▼▼▼

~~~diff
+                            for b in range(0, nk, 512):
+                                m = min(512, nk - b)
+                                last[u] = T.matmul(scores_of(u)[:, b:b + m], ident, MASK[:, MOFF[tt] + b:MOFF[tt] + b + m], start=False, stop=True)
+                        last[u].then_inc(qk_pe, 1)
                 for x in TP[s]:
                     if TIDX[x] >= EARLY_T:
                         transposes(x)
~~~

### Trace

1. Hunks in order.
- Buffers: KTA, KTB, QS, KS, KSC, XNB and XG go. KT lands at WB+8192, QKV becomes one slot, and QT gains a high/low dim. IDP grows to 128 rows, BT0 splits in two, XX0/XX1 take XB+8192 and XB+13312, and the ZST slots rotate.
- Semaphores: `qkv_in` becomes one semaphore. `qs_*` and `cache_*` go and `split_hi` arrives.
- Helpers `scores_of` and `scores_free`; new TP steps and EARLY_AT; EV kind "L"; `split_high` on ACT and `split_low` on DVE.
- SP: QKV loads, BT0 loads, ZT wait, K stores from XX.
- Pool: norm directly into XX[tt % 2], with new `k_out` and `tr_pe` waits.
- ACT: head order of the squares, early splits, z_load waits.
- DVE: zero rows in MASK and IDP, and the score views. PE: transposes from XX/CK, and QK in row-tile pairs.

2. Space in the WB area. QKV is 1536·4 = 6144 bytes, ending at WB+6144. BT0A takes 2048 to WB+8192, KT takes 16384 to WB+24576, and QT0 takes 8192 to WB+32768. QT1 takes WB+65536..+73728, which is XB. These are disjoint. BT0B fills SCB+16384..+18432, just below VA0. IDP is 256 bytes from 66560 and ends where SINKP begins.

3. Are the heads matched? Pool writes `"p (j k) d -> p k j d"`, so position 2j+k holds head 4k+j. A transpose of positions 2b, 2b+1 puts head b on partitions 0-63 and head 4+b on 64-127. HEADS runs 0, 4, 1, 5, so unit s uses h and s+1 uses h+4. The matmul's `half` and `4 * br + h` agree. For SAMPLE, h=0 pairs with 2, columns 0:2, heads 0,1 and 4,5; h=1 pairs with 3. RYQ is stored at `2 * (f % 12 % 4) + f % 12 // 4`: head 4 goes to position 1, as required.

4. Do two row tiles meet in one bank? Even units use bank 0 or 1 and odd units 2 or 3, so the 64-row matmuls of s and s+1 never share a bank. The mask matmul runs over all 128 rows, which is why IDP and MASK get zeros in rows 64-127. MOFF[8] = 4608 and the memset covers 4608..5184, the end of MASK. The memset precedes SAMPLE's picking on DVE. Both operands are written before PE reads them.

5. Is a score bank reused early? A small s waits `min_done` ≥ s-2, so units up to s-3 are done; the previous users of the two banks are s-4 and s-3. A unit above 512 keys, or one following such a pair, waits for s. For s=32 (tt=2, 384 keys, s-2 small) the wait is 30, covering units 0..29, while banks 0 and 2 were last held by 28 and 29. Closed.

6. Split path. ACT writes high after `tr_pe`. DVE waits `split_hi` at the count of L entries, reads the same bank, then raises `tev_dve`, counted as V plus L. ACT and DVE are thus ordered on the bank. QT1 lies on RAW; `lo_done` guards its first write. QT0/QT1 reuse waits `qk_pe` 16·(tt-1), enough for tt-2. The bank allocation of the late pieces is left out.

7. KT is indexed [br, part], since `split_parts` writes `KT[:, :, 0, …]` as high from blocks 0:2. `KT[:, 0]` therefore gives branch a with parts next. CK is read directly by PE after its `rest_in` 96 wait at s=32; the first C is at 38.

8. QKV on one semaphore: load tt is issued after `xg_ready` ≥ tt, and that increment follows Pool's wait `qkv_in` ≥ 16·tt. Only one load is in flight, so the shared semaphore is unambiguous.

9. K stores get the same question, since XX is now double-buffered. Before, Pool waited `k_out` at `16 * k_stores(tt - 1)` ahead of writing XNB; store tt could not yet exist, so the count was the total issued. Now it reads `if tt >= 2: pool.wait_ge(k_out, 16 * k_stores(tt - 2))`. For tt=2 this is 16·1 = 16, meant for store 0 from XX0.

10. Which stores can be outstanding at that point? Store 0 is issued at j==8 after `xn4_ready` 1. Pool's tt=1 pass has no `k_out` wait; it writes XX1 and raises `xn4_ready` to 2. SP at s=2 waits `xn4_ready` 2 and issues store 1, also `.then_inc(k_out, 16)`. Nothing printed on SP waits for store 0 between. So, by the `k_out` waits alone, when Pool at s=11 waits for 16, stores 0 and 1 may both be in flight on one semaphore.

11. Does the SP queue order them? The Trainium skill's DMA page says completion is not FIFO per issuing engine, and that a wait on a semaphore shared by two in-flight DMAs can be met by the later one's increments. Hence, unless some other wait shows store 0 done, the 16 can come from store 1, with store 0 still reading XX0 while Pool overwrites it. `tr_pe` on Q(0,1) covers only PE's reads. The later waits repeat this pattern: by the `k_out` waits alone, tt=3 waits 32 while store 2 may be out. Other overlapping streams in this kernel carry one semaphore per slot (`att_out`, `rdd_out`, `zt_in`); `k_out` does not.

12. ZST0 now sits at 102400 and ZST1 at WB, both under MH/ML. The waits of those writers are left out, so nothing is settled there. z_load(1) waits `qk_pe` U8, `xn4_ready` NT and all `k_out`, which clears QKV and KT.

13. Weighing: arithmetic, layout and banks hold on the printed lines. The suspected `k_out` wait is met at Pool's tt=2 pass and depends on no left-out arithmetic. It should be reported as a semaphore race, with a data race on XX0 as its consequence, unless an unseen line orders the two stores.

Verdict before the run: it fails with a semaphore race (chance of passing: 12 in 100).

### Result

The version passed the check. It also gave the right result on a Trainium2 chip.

▲▲▲

#### How to complete this task:
Your answer must consist solely of the lines above between the line holding "- ACT: head" and the line holding "3. Are the heads", inclusive, copied exactly.

#### Solved exercise:
- ACT: head order of the squares, early splits, z_load waits.
- DVE: zero rows in MASK and IDP, and the score views. PE: transposes from XX/CK, and QK in row-tile pairs.

2. Space in the WB area. QKV is 1536·4 = 6144 bytes, ending at WB+6144. BT0A takes 2048 to WB+8192, KT takes 16384 to WB+24576, and QT0 takes 8192 to WB+32768. QT1 takes WB+65536..+73728, which is XB. These are disjoint. BT0B fills SCB+16384..+18432, just below VA0. IDP is 256 bytes from 66560 and ends where SINKP begins.

3. Are the heads matched? Pool writes `"p (j k) d -> p k j d"`, so position 2j+k holds head 4k+j. A transpose of positions 2b, 2b+1 puts head b on partitions 0-63 and head 4+b on 64-127. HEADS runs 0, 4, 1, 5, so unit s uses h and s+1 uses h+4. The matmul's `half` and `4 * br + h` agree. For SAMPLE, h=0 pairs with 2, columns 0:2, heads 0,1 and 4,5; h=1 pairs with 3. RYQ is stored at `2 * (f % 12 % 4) + f % 12 // 4`: head 4 goes to position 1, as required.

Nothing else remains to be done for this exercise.